- _ASSIGNMENT_:
The response should contain only those lines of the entries below that include the string "copies".

- _INFORMATION SUPPLIED_:
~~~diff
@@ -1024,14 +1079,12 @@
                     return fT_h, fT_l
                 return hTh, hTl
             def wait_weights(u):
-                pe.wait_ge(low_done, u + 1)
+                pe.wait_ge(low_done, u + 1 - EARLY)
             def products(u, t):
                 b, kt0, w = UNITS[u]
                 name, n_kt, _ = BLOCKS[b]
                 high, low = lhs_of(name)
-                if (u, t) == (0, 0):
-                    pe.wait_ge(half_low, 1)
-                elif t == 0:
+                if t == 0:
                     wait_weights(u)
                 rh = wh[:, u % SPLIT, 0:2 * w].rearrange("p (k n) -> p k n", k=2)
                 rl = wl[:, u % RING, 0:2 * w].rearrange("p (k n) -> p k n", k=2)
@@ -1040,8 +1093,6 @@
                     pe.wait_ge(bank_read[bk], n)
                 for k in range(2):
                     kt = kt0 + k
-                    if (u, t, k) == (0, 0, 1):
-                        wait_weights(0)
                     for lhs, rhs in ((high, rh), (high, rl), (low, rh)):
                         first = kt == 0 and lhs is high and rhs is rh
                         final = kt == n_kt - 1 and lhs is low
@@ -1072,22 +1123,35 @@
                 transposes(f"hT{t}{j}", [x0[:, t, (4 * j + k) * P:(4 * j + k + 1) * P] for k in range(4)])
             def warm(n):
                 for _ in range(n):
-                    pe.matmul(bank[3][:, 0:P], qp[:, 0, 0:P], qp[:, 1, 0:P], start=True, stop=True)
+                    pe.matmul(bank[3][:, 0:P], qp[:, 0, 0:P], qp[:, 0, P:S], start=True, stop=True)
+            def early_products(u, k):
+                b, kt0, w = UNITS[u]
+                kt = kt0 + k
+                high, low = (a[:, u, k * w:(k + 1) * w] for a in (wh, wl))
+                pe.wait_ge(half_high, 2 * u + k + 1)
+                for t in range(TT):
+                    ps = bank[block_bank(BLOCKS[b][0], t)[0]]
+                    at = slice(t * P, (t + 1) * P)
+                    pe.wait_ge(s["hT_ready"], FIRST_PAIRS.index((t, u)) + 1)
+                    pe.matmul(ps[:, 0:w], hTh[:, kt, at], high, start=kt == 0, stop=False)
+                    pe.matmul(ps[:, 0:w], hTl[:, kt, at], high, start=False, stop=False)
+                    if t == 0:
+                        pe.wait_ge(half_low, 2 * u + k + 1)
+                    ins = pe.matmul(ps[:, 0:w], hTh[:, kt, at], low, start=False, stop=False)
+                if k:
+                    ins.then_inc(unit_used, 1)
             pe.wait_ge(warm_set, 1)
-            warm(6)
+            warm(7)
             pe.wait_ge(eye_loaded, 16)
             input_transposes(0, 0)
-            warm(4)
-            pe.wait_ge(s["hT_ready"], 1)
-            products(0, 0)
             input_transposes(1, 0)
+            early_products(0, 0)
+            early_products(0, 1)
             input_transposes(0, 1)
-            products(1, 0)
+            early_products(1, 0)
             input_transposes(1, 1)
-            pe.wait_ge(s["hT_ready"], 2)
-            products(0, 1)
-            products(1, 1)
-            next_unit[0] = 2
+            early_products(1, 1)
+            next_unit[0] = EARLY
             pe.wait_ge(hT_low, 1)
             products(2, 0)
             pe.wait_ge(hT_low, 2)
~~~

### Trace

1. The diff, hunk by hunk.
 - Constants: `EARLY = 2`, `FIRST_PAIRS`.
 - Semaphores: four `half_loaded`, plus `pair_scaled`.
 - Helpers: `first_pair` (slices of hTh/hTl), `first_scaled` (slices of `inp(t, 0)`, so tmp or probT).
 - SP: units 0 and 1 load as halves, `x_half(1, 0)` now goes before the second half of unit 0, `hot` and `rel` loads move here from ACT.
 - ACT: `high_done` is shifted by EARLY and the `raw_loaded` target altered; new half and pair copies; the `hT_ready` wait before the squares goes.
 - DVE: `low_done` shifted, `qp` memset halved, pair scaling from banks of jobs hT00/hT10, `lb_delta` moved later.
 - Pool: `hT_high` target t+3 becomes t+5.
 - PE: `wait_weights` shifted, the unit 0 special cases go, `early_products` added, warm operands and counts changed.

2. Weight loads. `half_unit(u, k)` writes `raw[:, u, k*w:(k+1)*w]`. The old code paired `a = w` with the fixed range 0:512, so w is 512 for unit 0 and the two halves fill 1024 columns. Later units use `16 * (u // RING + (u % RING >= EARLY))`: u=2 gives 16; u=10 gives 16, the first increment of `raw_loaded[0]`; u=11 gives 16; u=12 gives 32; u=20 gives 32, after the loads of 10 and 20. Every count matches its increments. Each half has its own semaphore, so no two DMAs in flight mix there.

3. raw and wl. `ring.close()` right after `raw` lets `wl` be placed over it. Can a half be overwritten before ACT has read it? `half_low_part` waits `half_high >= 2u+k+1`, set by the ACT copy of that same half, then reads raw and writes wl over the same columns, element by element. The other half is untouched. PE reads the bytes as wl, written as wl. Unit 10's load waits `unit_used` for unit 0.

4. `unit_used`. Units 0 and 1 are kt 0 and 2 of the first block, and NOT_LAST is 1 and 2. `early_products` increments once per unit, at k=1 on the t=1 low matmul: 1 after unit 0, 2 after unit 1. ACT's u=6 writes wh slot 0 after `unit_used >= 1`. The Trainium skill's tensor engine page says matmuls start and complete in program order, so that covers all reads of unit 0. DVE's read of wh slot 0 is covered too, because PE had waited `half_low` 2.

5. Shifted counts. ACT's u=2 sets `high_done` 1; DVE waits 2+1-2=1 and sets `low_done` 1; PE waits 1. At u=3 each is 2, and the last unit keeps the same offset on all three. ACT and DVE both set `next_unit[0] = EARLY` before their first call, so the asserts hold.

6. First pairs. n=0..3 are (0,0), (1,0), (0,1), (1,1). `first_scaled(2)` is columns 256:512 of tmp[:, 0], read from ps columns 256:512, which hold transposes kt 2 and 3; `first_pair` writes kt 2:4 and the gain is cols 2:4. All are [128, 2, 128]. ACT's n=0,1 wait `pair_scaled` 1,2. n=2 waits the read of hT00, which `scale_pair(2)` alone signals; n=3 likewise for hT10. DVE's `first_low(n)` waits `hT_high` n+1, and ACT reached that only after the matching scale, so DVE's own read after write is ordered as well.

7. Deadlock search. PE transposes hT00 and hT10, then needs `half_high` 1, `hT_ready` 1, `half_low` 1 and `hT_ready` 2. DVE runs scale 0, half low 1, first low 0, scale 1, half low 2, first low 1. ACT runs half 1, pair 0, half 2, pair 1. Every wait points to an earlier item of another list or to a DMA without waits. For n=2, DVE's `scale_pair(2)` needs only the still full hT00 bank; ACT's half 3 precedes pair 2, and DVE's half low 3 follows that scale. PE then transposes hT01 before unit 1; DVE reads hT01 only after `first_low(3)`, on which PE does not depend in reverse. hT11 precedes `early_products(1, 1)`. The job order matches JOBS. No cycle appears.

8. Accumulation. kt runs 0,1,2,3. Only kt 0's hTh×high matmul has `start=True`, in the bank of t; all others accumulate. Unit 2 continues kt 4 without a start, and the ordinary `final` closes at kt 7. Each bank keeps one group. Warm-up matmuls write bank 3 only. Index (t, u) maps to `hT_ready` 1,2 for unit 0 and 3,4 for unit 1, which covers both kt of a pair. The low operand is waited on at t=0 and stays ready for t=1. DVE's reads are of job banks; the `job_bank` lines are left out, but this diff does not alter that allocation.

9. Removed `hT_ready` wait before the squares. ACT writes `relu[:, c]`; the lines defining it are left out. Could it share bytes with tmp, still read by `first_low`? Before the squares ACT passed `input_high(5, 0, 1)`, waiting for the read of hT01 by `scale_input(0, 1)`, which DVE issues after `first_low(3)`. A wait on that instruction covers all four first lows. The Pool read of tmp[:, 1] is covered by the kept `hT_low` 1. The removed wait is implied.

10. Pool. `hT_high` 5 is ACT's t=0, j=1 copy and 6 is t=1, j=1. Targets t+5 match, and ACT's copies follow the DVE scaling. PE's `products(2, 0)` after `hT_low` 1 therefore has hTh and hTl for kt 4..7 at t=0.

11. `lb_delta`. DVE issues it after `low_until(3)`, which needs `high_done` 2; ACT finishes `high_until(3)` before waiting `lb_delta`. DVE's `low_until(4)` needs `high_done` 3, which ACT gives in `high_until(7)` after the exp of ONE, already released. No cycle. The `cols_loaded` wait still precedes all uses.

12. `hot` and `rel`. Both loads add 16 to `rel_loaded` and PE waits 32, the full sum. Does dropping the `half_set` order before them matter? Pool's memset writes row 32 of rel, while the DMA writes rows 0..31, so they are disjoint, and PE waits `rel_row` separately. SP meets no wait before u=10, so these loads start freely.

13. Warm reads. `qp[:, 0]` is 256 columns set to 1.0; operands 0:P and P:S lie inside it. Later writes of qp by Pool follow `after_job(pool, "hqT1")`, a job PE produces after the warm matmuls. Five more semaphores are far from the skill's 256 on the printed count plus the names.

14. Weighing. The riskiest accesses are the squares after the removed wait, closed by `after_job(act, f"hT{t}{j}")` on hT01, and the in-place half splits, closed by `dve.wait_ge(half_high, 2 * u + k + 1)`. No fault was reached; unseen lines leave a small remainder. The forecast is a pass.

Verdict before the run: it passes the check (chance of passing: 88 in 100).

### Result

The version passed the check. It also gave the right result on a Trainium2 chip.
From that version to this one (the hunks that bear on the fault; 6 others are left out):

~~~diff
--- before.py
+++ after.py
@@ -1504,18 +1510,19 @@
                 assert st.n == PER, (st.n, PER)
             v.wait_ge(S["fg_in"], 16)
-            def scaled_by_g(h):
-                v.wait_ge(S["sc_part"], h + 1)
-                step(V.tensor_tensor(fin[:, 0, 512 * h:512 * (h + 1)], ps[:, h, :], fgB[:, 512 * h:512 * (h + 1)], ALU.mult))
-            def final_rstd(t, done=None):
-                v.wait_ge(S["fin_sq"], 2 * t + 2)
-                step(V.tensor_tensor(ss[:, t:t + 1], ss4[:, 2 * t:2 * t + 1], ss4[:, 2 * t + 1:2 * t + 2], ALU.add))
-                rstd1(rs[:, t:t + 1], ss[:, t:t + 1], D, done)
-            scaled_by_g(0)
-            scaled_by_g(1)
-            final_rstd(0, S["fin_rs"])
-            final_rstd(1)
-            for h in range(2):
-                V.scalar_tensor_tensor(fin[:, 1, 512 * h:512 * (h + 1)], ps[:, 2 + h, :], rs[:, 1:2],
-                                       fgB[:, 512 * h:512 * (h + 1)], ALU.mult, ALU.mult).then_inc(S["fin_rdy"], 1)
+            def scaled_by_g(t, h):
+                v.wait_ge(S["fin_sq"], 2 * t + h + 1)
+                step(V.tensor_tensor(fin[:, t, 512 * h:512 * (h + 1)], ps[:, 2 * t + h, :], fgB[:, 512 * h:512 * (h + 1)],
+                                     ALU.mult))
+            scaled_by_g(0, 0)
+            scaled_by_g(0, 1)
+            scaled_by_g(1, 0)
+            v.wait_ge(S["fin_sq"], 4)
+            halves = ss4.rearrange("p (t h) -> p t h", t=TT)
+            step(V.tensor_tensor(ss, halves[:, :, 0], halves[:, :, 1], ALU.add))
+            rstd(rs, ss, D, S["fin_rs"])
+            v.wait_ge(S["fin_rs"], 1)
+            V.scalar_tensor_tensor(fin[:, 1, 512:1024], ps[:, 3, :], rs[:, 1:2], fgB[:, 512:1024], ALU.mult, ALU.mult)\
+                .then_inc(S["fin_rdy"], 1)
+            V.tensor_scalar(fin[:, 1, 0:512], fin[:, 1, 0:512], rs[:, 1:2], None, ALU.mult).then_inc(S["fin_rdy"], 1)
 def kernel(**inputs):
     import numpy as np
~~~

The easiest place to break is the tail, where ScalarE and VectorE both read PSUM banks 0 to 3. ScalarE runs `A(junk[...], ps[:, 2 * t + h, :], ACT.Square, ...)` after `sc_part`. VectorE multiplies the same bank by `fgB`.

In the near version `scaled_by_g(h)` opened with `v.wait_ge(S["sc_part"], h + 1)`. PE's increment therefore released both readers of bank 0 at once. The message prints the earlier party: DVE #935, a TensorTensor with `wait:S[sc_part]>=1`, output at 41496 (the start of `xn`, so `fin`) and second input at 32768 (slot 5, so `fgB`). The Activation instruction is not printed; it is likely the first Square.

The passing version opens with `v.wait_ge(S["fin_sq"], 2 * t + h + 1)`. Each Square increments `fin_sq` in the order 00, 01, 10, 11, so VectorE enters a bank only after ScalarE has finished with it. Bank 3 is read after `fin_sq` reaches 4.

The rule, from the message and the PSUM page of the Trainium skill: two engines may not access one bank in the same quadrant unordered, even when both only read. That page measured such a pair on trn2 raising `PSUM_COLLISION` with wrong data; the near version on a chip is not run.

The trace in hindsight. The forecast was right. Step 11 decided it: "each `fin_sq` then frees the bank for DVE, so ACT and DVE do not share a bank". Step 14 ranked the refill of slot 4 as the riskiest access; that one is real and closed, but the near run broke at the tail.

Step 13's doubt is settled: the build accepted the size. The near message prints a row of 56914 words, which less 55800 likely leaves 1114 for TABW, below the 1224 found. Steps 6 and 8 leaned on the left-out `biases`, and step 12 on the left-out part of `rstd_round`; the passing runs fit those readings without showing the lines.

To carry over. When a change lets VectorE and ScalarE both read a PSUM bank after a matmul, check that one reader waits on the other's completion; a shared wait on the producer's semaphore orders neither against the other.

- _ANSWER SPACE_:
 - ACT: `high_done` is shifted by EARLY and the `raw_loaded` target altered; new half and pair copies; the `hT_ready` wait before the squares goes.
10. Pool. `hT_high` 5 is ACT's t=0, j=1 copy and 6 is t=1, j=1. Targets t+5 match, and ACT's copies follow the DVE scaling. PE's `products(2, 0)` after `hT_low` 1 therefore has hTh and hTl for kt 4..7 at t=0.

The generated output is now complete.